Where the word "cact" shows up in the entries below, please copy the whole line.
── Material supplied ──
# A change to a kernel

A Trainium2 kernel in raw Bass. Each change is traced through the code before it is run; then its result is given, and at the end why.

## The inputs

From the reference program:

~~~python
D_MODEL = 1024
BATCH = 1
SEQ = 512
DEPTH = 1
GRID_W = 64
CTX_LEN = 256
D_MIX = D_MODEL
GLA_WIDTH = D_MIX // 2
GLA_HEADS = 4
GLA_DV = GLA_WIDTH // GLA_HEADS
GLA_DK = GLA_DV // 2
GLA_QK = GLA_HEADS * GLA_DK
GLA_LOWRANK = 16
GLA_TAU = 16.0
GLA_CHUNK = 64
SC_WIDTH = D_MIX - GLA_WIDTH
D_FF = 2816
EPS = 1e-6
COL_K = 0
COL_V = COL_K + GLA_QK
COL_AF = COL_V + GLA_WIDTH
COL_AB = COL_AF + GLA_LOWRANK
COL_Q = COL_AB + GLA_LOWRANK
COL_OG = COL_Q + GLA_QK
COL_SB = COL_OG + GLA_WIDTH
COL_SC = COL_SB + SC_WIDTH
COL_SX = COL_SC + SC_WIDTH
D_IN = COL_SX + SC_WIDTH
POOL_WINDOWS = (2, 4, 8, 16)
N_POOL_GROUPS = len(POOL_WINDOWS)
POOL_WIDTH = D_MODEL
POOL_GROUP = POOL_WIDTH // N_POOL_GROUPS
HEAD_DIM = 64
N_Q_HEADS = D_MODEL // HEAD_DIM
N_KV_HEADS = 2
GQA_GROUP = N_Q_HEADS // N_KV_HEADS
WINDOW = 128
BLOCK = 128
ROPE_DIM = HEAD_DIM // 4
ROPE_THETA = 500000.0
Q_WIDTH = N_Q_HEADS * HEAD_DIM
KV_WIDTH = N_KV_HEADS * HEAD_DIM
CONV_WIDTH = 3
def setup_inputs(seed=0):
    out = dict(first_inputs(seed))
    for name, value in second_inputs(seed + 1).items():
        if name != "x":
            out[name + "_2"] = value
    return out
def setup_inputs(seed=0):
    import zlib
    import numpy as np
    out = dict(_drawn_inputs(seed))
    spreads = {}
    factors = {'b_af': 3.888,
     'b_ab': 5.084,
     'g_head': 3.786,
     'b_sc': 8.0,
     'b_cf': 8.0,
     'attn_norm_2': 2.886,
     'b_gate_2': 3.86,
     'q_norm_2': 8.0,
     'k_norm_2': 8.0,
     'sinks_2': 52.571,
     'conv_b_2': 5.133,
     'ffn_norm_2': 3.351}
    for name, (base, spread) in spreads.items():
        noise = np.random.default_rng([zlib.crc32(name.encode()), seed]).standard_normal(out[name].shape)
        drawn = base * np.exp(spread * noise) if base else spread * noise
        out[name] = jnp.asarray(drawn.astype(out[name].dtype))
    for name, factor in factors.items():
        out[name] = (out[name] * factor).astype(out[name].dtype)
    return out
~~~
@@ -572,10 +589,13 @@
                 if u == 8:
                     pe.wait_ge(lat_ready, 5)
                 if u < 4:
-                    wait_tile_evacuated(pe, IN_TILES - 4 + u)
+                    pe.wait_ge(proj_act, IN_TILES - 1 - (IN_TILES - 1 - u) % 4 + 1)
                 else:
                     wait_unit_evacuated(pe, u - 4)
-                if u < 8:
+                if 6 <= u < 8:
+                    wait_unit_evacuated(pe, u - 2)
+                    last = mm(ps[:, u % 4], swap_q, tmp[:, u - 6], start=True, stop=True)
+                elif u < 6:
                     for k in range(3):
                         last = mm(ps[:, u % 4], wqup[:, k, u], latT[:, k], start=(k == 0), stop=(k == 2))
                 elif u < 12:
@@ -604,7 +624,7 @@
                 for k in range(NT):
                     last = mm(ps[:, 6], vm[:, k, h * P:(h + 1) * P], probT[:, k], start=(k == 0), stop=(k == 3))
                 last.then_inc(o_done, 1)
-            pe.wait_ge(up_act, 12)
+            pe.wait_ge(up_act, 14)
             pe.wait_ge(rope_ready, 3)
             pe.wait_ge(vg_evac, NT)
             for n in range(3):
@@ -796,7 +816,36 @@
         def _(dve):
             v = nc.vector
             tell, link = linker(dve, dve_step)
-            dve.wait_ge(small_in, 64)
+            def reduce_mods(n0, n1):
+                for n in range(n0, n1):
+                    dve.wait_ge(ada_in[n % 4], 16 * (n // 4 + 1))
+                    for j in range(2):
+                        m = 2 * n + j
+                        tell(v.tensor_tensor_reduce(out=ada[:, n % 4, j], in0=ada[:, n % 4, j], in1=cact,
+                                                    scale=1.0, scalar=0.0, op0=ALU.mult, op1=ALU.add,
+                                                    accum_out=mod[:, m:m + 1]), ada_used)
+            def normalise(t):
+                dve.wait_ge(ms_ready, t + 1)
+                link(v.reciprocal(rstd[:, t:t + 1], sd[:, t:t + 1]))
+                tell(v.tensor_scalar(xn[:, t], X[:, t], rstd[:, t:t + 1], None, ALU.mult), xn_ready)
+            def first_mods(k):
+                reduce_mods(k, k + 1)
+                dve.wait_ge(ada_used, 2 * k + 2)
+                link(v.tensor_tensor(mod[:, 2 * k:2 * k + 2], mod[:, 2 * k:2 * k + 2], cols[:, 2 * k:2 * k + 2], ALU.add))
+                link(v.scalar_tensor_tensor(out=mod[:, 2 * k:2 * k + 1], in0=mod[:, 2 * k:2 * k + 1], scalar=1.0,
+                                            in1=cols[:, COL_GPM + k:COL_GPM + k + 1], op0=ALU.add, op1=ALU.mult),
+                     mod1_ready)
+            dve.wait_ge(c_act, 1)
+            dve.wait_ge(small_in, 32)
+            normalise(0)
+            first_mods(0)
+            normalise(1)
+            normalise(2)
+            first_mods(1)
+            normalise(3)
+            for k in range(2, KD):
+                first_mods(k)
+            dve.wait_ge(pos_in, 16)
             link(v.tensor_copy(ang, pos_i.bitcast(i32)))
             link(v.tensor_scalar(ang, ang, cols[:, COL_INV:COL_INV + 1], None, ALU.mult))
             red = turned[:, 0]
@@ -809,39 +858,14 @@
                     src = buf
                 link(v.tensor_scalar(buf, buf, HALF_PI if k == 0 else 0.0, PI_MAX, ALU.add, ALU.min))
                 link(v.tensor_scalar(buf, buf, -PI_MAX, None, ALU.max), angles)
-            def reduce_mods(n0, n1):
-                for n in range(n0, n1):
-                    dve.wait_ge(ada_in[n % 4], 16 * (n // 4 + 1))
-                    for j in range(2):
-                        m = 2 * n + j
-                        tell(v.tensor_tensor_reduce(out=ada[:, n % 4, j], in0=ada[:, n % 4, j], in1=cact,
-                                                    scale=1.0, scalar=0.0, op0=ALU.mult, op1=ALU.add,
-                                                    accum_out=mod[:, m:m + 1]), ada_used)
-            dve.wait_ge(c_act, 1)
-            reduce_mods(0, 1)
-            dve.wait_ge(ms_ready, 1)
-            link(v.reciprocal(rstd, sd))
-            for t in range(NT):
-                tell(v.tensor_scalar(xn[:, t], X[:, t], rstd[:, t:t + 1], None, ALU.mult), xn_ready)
───
▸ Exercise output
+                        tell(v.tensor_tensor_reduce(out=ada[:, n % 4, j], in0=ada[:, n % 4, j], in1=cact,
-                        tell(v.tensor_tensor_reduce(out=ada[:, n % 4, j], in0=ada[:, n % 4, j], in1=cact,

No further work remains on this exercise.